[[ Supplied material, beginning ]]
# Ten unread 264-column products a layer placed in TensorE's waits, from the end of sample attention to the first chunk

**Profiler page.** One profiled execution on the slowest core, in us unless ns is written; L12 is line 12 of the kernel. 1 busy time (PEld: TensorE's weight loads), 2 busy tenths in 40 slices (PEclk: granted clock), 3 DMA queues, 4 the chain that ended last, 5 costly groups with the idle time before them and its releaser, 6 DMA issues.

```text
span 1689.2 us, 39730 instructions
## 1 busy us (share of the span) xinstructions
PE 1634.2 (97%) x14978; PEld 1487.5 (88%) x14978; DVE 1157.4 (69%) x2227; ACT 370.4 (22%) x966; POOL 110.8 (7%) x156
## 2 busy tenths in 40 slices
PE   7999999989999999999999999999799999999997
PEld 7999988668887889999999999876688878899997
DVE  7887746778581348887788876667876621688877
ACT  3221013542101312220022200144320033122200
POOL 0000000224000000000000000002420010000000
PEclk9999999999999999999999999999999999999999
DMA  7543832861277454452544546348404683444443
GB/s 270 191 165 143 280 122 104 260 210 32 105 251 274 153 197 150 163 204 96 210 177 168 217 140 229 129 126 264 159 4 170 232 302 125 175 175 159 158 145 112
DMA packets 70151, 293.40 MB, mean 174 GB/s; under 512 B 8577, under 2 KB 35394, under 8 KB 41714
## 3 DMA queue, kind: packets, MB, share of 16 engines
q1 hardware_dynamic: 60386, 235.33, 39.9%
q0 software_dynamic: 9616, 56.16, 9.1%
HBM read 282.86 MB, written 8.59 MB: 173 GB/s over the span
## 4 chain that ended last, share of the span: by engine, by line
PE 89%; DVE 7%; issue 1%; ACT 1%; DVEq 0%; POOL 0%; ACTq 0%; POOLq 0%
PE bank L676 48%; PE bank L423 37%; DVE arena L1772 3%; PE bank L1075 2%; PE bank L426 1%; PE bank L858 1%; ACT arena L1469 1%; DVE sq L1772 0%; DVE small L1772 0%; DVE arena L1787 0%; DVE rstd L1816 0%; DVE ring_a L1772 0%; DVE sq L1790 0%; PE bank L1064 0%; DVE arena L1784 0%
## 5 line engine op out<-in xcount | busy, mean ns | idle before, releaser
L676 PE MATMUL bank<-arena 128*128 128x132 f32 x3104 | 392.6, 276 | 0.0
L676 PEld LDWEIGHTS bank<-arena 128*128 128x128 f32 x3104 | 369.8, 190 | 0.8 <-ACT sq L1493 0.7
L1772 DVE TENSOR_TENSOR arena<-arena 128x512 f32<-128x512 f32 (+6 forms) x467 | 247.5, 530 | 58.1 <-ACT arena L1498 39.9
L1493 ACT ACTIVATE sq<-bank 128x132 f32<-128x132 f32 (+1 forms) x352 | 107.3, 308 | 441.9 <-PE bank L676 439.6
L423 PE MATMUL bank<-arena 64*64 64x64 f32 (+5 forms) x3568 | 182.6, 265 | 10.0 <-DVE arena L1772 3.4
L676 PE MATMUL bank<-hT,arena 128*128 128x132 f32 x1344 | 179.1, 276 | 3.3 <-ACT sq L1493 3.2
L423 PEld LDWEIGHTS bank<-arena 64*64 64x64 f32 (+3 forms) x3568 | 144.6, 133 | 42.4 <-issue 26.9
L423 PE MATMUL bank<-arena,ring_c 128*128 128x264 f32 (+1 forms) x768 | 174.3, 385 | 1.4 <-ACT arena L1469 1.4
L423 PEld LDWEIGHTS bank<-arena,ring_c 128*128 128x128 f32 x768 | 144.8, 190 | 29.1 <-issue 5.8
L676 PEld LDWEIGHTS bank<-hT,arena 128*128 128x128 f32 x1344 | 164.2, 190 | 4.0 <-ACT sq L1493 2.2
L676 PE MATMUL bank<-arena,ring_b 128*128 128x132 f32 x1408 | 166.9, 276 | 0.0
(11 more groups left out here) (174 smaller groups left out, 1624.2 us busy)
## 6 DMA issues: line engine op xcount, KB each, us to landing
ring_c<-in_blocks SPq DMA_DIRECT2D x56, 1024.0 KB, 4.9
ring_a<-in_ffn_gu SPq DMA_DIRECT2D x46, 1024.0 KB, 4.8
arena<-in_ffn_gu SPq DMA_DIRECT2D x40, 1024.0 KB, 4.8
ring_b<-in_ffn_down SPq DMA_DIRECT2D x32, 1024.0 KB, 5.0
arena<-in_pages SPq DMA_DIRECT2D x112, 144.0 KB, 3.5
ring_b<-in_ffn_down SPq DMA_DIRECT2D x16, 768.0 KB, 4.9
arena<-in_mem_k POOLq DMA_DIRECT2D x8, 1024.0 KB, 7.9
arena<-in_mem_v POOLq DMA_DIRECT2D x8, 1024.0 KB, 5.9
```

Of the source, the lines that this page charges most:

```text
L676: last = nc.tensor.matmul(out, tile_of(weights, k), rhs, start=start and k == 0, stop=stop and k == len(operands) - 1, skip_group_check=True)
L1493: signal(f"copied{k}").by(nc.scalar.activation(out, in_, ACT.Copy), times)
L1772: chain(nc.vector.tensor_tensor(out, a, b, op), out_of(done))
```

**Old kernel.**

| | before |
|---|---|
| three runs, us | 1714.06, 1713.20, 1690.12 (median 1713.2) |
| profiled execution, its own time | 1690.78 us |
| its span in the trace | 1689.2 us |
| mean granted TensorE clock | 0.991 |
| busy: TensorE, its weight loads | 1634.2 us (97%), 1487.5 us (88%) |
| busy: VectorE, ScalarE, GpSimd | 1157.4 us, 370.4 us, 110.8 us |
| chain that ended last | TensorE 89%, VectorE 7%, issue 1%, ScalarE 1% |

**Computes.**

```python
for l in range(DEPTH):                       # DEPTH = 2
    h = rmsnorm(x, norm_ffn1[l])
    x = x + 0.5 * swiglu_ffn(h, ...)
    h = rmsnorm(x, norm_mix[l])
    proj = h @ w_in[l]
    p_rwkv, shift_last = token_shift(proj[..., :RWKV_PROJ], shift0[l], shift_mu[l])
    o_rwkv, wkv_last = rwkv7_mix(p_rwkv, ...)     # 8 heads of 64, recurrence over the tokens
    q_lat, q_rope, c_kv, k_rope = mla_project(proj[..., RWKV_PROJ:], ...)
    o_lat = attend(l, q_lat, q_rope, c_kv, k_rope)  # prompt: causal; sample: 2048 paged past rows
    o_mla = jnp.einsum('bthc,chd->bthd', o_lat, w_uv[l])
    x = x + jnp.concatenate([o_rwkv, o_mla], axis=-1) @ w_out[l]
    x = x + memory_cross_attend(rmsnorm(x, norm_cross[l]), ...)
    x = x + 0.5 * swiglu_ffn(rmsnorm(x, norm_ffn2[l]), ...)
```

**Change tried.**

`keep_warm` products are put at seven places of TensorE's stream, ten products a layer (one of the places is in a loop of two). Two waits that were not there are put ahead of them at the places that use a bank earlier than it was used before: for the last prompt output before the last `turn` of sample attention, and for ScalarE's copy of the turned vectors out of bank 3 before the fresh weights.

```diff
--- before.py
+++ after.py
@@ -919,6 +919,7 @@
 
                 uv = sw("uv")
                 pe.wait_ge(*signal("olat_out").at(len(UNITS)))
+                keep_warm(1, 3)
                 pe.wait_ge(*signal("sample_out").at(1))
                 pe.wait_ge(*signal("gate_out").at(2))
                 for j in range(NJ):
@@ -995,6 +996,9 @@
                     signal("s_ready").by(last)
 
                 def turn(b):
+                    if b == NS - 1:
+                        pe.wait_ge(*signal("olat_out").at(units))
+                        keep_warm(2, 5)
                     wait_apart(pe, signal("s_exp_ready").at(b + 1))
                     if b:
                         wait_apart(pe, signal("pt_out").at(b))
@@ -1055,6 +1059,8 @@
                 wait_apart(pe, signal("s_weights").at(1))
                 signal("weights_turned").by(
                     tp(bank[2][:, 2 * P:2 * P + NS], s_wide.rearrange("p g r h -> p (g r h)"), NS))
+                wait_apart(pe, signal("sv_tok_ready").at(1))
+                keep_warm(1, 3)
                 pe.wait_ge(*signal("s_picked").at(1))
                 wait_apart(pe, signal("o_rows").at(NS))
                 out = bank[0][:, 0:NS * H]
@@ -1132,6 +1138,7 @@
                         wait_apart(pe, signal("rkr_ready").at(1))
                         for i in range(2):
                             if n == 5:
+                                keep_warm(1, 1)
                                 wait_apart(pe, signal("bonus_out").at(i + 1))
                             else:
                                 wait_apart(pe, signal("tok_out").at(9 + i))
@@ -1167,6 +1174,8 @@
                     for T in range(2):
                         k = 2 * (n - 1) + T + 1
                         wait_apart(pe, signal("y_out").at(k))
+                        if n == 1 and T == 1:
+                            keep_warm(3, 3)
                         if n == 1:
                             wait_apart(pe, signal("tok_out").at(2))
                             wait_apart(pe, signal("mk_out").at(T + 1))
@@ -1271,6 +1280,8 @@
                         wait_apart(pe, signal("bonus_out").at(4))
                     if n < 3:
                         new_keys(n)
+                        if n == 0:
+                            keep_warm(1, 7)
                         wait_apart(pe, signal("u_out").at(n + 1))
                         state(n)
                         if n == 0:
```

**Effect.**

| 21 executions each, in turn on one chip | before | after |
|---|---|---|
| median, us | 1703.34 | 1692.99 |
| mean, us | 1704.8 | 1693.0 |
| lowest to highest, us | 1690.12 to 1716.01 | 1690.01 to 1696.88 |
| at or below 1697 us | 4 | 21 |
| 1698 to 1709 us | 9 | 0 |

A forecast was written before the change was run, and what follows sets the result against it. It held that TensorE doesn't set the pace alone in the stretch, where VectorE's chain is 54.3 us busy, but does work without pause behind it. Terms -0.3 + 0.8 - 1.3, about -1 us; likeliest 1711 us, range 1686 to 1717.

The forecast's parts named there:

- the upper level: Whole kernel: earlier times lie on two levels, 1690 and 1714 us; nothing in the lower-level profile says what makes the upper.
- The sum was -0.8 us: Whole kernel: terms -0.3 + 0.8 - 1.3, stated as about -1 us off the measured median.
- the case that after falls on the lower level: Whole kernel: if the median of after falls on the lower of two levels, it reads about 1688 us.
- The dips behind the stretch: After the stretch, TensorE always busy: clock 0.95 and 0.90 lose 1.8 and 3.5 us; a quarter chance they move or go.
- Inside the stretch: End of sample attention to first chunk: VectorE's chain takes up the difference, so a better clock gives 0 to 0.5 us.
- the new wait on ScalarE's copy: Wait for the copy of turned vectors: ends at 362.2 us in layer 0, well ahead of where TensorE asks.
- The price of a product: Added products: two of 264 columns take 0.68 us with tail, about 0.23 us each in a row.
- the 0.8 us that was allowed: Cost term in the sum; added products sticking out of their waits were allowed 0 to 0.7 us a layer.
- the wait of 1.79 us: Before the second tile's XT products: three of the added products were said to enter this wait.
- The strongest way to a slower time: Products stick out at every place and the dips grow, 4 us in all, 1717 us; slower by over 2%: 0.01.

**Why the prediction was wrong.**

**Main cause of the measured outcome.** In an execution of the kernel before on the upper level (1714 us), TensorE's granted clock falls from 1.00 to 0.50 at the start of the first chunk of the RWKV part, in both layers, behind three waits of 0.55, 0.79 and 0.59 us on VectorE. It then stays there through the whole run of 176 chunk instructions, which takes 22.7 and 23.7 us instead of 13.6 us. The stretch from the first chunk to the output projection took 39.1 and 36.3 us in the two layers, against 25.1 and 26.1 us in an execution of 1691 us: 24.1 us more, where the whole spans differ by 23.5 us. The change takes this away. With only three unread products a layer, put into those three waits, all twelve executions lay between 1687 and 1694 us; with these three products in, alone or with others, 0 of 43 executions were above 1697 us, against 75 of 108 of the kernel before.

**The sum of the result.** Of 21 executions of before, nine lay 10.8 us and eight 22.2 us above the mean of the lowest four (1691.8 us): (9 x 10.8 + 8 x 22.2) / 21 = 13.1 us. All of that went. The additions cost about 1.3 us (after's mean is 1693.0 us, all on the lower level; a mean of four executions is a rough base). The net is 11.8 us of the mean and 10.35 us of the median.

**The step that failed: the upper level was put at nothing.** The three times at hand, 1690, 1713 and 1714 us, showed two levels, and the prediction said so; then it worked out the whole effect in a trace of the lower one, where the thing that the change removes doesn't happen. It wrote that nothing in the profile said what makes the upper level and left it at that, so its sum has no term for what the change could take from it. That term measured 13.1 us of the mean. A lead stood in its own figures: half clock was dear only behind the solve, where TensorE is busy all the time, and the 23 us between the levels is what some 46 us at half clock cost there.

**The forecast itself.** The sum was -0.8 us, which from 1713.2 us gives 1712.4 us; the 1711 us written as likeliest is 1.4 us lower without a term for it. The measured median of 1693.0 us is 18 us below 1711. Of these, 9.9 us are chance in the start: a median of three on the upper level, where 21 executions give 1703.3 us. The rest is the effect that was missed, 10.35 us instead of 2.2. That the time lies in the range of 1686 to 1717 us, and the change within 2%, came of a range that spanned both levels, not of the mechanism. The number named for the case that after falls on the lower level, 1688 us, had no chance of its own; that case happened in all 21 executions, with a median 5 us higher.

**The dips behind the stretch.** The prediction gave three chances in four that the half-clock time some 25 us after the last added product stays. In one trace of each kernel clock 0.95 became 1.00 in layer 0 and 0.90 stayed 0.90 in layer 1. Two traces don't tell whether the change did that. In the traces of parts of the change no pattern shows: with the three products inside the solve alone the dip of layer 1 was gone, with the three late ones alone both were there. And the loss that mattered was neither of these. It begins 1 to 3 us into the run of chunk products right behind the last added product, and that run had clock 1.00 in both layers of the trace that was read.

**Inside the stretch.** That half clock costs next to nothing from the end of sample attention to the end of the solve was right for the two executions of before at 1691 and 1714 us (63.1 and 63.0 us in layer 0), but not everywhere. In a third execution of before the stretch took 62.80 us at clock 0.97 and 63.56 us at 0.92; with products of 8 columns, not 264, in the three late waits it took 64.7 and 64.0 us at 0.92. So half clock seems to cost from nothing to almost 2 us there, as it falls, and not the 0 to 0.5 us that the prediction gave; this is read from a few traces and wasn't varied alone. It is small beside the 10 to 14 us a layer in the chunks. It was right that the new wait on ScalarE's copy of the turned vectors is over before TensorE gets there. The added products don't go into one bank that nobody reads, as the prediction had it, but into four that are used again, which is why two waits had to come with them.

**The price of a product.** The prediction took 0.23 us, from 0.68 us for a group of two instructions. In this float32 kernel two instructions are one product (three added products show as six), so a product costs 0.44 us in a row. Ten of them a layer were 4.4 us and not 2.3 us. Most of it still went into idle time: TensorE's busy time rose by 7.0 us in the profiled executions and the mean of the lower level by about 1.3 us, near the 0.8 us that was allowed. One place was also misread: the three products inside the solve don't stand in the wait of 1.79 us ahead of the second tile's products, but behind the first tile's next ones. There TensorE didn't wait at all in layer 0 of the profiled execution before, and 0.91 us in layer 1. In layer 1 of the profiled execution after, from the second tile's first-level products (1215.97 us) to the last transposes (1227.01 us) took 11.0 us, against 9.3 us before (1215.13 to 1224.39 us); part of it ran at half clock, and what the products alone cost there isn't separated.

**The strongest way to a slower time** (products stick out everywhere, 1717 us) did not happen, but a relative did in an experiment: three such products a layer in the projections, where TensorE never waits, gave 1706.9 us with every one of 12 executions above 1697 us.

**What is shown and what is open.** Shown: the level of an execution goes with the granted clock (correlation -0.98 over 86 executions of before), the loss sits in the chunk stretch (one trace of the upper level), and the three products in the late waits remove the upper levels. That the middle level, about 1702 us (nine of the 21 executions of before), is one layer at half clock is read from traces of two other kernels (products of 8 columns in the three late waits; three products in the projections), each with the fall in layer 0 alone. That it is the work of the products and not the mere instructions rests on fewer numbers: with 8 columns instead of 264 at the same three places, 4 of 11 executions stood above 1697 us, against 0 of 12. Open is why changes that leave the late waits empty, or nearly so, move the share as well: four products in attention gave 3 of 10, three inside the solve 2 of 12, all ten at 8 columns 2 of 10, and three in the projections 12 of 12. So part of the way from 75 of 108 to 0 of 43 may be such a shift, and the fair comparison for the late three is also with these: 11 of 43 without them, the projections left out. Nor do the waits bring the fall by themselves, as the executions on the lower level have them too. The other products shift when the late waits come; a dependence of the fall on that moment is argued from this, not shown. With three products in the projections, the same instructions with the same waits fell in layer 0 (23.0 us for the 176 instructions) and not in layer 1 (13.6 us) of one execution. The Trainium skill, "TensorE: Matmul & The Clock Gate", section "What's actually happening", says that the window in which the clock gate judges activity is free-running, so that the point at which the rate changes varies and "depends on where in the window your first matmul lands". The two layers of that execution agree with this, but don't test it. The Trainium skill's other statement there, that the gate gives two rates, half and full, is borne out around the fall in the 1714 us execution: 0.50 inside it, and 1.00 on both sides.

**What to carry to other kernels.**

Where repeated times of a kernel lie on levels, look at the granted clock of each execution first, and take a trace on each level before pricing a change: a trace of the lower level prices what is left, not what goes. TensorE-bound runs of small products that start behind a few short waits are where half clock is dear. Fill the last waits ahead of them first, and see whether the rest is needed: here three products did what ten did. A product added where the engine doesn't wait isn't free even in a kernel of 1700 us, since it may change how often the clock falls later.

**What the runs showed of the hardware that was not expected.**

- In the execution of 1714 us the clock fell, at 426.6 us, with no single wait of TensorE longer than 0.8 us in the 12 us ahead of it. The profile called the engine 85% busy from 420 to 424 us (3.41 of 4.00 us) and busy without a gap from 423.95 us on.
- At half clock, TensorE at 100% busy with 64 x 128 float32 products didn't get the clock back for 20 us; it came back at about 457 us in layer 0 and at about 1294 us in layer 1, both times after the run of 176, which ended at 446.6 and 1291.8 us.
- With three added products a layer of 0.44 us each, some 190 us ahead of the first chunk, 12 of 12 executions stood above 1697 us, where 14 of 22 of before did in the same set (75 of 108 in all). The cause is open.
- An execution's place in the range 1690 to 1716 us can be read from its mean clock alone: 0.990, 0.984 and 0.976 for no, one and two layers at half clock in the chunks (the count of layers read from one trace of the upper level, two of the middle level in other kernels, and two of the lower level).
[[ Supplied material, end ]]
[Prompt]:
Everything from the line containing "- In the execution" to the end of the records must be written out exactly; include both of those lines and no others.

[Exercise solution]:
- In the execution of 1714 us the clock fell, at 426.6 us, with no single wait of TensorE longer than 0.8 us in the 12 us ahead of it. The profile called the engine 85% busy from 420 to 424 us (3.41 of 4.00 us) and busy without a gap from 423.95 us on.
- At half clock, TensorE at 100% busy with 64 x 128 float32 products didn't get the clock back for 20 us; it came back at about 457 us in layer 0 and at about 1294 us in layer 1, both times after the run of 176, which ended at 446.6 and 1291.8 us.
- With three added products a layer of 0.44 us each, some 190 us ahead of the first chunk, 12 of 12 executions stood above 1697 us, where 14 of 22 of before did in the same set (75 of 108 in all). The cause is open.
- An execution's place in the range 1690 to 1716 us can be read from its mean clock alone: 0.990, 0.984 and 0.976 for no, one and two layers at half clock in the chunks (the count of layers read from one trace of the upper level, two of the middle level in other kernels, and two of the lower level).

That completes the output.